WHAT NEEDS TO BE DONE:
Both the line below containing "N_META = 16" and the line containing "SHORT_CONV = 3", along with every line between them, should be repeated exactly; no other line belongs in the answer.

SUPPLIED RECORDS:
◆ ◆ ◆ ◆ ◆ ◆ ◆

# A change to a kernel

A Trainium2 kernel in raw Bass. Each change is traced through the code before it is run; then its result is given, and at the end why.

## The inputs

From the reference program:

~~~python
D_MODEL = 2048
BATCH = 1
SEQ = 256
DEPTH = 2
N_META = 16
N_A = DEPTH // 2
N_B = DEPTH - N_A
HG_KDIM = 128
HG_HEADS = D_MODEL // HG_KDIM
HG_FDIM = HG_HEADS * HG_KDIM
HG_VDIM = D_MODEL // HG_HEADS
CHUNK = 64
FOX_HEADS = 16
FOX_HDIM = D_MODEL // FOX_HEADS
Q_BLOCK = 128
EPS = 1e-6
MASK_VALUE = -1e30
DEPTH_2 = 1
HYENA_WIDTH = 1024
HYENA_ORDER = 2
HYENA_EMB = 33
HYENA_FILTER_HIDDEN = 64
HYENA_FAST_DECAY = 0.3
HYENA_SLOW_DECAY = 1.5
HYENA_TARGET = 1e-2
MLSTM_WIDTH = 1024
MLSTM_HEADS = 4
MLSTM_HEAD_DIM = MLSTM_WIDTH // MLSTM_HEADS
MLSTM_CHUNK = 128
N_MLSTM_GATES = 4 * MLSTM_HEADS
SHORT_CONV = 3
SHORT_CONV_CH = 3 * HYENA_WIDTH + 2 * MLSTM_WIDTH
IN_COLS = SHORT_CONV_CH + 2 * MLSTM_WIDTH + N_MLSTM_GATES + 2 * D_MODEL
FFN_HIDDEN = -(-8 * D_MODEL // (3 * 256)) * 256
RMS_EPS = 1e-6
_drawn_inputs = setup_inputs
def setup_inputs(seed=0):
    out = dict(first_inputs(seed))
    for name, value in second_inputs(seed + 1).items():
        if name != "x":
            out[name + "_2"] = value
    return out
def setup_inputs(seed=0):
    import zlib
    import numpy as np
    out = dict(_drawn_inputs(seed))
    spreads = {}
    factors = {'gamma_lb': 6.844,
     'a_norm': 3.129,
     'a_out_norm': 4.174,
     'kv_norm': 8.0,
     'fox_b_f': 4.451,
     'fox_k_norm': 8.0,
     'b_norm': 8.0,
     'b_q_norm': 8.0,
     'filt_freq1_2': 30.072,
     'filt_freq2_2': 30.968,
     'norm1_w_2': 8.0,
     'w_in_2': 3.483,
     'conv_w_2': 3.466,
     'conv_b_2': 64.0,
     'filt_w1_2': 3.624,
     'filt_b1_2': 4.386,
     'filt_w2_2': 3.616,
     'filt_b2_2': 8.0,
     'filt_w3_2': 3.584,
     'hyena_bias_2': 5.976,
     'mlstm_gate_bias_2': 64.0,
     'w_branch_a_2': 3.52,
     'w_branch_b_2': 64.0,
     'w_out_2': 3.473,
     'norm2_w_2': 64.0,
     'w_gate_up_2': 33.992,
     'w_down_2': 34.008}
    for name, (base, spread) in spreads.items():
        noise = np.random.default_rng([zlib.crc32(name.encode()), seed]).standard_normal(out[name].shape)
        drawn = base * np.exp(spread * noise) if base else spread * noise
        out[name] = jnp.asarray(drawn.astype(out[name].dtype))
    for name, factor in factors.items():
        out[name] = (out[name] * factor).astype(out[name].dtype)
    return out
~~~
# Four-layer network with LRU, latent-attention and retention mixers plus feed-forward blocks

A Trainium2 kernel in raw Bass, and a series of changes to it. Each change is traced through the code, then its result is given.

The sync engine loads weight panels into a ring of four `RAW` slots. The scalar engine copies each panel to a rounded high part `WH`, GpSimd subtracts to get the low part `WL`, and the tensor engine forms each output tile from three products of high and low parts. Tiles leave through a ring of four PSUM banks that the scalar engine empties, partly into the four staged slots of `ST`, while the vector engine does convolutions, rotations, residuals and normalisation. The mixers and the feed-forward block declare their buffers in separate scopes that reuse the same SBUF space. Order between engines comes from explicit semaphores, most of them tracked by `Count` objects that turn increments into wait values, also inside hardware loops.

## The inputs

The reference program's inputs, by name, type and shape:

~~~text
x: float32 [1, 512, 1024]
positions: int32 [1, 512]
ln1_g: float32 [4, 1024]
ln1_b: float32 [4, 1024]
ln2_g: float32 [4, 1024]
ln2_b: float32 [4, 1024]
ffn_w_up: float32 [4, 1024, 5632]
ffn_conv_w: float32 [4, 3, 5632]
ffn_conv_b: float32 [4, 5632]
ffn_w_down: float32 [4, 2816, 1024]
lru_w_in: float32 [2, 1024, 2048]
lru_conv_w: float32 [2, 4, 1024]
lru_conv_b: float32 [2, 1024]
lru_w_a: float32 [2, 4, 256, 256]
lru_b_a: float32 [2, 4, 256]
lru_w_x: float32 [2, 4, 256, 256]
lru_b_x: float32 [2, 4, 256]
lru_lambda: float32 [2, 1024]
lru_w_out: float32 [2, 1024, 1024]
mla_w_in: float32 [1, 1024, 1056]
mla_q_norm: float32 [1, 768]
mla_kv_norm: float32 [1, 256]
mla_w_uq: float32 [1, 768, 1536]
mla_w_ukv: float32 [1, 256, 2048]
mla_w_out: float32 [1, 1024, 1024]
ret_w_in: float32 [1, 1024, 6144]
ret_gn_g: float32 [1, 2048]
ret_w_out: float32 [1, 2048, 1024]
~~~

◆ ◆ ◆ ◆ ◆ ◆ ◆

RESULT OF THE TASK:
N_META = 16
N_A = DEPTH // 2
N_B = DEPTH - N_A
HG_KDIM = 128
HG_HEADS = D_MODEL // HG_KDIM
HG_FDIM = HG_HEADS * HG_KDIM
HG_VDIM = D_MODEL // HG_HEADS
CHUNK = 64
FOX_HEADS = 16
FOX_HDIM = D_MODEL // FOX_HEADS
Q_BLOCK = 128
EPS = 1e-6
MASK_VALUE = -1e30
DEPTH_2 = 1
HYENA_WIDTH = 1024
HYENA_ORDER = 2
HYENA_EMB = 33
HYENA_FILTER_HIDDEN = 64
HYENA_FAST_DECAY = 0.3
HYENA_SLOW_DECAY = 1.5
HYENA_TARGET = 1e-2
MLSTM_WIDTH = 1024
MLSTM_HEADS = 4
MLSTM_HEAD_DIM = MLSTM_WIDTH // MLSTM_HEADS
MLSTM_CHUNK = 128
N_MLSTM_GATES = 4 * MLSTM_HEADS
SHORT_CONV = 3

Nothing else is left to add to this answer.